▶ _TO DO_: Work out how many lines of the records hold the string "range", and reply with that number alone.

▶ _RECORDS PROVIDED_:
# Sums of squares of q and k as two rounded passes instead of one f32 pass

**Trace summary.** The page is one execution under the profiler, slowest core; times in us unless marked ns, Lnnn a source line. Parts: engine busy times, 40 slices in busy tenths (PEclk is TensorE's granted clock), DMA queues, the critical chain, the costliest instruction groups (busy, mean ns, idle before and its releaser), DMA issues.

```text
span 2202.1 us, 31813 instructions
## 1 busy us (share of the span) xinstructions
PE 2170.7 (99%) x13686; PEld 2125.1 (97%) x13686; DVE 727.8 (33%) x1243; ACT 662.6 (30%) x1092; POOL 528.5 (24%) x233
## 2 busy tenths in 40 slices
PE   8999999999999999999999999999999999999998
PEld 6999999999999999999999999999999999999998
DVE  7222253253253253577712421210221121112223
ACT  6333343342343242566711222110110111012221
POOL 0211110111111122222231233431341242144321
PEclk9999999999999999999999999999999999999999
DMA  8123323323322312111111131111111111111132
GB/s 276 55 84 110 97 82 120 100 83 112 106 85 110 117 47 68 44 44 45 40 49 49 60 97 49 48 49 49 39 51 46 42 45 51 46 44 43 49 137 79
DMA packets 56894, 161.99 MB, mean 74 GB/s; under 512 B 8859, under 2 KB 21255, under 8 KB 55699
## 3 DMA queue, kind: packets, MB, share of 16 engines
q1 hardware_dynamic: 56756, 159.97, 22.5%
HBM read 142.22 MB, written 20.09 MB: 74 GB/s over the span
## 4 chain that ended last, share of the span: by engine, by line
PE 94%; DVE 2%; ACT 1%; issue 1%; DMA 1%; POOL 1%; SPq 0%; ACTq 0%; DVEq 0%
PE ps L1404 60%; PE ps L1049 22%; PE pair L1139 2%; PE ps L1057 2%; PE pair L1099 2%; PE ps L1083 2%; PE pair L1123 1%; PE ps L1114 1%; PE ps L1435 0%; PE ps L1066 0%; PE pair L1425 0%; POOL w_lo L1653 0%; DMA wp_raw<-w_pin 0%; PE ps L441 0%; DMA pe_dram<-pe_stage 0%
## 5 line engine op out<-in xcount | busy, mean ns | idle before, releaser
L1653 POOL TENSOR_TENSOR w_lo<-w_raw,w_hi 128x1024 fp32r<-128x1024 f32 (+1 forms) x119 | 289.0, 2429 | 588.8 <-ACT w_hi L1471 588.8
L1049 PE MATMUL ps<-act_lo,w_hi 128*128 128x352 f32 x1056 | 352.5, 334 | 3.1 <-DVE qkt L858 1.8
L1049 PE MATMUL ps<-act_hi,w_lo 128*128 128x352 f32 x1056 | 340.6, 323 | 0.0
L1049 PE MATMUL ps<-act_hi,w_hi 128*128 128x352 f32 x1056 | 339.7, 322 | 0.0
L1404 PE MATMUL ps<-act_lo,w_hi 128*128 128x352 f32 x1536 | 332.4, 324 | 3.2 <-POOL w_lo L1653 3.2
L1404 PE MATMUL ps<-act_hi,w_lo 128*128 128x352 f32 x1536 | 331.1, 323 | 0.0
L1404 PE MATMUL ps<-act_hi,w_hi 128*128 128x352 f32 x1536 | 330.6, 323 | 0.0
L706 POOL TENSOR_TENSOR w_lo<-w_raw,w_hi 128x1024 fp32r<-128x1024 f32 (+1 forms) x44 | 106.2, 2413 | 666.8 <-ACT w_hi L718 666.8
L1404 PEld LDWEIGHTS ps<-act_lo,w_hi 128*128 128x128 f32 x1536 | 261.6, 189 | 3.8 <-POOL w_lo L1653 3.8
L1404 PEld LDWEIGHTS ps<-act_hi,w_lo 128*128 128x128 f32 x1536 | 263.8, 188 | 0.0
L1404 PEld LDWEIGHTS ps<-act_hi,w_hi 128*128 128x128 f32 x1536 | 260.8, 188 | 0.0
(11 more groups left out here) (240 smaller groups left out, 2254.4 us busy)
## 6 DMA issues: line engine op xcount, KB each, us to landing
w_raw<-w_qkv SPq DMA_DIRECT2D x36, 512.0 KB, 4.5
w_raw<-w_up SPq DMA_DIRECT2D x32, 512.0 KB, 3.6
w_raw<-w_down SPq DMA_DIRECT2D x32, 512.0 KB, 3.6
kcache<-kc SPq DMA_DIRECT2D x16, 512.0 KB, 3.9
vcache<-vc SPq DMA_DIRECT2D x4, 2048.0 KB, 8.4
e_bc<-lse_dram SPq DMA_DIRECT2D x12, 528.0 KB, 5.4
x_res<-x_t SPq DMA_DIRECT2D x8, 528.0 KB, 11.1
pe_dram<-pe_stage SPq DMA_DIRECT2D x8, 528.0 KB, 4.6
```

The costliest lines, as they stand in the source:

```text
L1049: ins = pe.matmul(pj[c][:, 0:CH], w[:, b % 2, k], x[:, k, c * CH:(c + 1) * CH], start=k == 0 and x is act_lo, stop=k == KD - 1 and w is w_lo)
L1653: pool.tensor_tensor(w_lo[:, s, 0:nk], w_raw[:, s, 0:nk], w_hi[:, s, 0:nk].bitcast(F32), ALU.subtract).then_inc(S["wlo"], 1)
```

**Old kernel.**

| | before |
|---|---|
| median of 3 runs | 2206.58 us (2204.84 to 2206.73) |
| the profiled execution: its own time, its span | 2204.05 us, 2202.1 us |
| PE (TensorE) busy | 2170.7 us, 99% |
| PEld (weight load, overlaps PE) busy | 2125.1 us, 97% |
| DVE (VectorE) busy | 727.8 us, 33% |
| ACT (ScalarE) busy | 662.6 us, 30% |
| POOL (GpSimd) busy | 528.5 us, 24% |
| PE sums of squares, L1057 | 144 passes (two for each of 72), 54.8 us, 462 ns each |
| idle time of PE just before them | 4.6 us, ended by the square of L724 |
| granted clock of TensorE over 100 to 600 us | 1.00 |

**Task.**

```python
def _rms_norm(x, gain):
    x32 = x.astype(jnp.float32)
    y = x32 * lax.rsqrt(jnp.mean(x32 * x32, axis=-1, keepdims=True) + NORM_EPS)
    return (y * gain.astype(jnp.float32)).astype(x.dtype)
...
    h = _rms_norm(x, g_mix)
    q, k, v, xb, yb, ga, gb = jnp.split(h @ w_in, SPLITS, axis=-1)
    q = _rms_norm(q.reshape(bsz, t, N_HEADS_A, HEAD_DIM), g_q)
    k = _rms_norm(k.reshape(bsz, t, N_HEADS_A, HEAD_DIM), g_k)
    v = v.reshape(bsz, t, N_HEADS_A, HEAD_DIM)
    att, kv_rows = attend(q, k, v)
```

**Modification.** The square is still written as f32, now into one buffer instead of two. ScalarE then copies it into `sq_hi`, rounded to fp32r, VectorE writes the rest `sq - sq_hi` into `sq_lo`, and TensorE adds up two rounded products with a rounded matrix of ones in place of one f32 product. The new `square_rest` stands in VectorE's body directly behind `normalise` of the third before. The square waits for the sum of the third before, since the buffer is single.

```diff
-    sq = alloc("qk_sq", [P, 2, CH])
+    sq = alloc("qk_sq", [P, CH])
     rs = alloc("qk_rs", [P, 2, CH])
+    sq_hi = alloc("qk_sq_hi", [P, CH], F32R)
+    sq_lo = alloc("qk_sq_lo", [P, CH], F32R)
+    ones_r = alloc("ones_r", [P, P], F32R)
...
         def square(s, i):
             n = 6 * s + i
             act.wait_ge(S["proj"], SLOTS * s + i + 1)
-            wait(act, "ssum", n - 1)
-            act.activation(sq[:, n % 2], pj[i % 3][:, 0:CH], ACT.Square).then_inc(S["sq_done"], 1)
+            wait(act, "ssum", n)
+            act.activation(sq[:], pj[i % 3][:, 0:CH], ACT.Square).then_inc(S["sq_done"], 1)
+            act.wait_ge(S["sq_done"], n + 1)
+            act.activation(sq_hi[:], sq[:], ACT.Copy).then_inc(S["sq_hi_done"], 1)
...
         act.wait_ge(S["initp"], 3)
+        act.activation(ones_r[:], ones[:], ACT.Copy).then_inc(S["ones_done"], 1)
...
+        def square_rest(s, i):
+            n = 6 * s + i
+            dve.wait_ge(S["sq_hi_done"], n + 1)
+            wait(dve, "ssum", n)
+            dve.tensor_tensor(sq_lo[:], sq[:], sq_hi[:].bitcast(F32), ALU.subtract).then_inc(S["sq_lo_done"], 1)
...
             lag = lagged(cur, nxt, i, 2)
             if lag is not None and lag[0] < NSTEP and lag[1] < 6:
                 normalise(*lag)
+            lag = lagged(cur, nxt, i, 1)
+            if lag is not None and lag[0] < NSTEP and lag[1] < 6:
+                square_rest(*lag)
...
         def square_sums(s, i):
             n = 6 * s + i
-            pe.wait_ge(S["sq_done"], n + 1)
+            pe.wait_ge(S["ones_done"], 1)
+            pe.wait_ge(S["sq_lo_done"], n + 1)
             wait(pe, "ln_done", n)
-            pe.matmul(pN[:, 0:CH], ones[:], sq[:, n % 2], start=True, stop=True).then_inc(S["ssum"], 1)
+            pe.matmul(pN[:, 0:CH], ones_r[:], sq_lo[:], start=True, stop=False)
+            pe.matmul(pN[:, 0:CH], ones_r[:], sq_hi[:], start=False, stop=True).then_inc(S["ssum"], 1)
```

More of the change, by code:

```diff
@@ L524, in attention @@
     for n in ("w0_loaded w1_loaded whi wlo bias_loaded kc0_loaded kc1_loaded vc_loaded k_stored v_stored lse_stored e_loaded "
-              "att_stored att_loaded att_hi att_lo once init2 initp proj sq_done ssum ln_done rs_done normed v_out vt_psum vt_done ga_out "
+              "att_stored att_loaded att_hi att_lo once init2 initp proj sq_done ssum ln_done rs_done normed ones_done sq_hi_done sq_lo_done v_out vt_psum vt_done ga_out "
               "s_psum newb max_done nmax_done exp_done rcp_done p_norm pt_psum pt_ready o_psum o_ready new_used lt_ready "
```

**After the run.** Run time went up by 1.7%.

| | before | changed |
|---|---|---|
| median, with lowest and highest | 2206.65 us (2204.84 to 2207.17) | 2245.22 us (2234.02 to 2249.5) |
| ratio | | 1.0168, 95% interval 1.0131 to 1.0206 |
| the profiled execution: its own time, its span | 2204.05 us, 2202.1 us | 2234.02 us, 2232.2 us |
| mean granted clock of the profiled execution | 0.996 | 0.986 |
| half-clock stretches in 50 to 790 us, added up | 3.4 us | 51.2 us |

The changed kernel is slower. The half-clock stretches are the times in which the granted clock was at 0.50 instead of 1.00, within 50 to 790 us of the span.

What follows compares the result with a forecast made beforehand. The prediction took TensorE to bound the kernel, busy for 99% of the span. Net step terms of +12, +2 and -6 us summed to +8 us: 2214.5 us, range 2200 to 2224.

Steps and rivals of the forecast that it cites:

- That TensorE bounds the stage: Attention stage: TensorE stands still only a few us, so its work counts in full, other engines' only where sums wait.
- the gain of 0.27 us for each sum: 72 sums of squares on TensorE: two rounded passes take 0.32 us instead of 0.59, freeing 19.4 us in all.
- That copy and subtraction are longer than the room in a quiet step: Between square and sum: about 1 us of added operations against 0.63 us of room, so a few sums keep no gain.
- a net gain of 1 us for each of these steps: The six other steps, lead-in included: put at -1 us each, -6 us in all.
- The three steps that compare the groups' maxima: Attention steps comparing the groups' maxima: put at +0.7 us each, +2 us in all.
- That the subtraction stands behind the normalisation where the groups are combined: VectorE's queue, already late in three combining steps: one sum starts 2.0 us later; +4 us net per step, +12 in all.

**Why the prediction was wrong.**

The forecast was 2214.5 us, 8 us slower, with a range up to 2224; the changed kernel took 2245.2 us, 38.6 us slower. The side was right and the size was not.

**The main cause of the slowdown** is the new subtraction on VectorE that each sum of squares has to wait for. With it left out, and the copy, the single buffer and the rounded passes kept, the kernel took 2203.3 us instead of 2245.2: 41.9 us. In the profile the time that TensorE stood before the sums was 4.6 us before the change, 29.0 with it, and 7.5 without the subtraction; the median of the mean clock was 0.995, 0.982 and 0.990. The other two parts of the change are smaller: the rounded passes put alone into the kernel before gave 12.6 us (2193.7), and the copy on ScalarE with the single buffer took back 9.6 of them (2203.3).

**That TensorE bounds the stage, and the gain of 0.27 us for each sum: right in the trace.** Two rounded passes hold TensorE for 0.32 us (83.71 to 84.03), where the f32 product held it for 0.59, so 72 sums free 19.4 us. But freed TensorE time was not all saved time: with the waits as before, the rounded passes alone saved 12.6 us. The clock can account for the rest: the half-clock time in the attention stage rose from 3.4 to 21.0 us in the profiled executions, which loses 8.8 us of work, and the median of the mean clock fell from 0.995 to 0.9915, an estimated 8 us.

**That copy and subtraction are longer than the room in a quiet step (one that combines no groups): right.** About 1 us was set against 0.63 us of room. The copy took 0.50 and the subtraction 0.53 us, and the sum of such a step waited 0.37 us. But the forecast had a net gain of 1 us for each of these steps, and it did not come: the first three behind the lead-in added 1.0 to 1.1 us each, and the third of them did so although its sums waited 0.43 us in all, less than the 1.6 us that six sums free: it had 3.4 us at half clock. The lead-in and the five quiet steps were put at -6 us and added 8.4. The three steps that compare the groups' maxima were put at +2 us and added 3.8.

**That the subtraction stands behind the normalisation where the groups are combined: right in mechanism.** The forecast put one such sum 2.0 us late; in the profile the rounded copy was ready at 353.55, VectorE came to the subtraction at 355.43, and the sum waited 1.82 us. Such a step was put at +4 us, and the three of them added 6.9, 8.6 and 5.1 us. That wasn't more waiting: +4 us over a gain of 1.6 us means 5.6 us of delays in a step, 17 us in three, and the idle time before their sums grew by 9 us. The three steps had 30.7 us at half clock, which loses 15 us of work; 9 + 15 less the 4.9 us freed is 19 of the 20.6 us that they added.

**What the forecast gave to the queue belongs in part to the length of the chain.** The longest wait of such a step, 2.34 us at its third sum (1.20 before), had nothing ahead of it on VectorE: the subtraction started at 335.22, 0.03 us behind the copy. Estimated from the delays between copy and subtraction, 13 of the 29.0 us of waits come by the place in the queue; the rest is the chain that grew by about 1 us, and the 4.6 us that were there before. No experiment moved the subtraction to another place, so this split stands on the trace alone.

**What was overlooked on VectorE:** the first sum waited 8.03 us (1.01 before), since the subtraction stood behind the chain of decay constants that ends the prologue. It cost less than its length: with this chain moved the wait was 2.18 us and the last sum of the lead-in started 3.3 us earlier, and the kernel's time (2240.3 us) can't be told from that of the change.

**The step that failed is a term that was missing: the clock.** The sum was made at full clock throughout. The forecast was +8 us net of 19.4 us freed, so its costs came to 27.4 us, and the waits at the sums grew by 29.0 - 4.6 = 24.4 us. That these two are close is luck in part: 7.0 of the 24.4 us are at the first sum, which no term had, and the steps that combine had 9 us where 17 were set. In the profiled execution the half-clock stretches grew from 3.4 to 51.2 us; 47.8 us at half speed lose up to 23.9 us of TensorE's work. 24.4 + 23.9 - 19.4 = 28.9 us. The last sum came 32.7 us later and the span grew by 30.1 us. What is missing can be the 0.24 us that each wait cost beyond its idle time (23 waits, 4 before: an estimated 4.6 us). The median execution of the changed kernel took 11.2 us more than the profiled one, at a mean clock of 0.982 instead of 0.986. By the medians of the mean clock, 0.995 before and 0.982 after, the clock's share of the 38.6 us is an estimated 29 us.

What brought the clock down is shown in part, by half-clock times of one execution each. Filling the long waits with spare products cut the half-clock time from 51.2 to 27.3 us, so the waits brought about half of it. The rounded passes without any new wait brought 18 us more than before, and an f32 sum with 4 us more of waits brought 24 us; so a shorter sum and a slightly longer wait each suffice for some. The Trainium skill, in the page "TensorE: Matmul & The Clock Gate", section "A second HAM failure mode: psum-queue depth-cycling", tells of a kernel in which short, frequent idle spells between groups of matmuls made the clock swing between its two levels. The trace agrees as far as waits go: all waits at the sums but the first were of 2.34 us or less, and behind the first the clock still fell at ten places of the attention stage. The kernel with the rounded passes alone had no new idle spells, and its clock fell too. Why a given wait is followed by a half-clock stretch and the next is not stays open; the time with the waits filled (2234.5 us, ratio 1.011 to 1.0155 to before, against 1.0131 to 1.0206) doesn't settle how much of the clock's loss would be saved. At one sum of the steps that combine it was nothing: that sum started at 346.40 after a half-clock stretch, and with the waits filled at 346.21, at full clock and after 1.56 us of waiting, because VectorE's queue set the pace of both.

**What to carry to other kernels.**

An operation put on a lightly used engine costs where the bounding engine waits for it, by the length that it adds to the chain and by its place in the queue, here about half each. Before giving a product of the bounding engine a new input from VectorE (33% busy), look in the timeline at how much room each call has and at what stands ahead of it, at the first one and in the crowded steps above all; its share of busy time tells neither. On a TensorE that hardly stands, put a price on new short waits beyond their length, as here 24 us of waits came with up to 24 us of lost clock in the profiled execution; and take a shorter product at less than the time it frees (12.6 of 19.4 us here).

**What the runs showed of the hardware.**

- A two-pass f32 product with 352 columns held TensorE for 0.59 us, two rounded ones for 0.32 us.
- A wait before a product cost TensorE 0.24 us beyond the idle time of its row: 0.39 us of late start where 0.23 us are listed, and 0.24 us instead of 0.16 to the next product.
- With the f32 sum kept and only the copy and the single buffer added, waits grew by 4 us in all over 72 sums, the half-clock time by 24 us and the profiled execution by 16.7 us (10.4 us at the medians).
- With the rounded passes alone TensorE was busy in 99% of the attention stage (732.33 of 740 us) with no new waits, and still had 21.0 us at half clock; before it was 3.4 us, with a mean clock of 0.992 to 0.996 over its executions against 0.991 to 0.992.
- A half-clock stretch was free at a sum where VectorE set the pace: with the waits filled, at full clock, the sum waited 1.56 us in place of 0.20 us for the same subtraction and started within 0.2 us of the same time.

▶ _ANSWER SPACE_: 2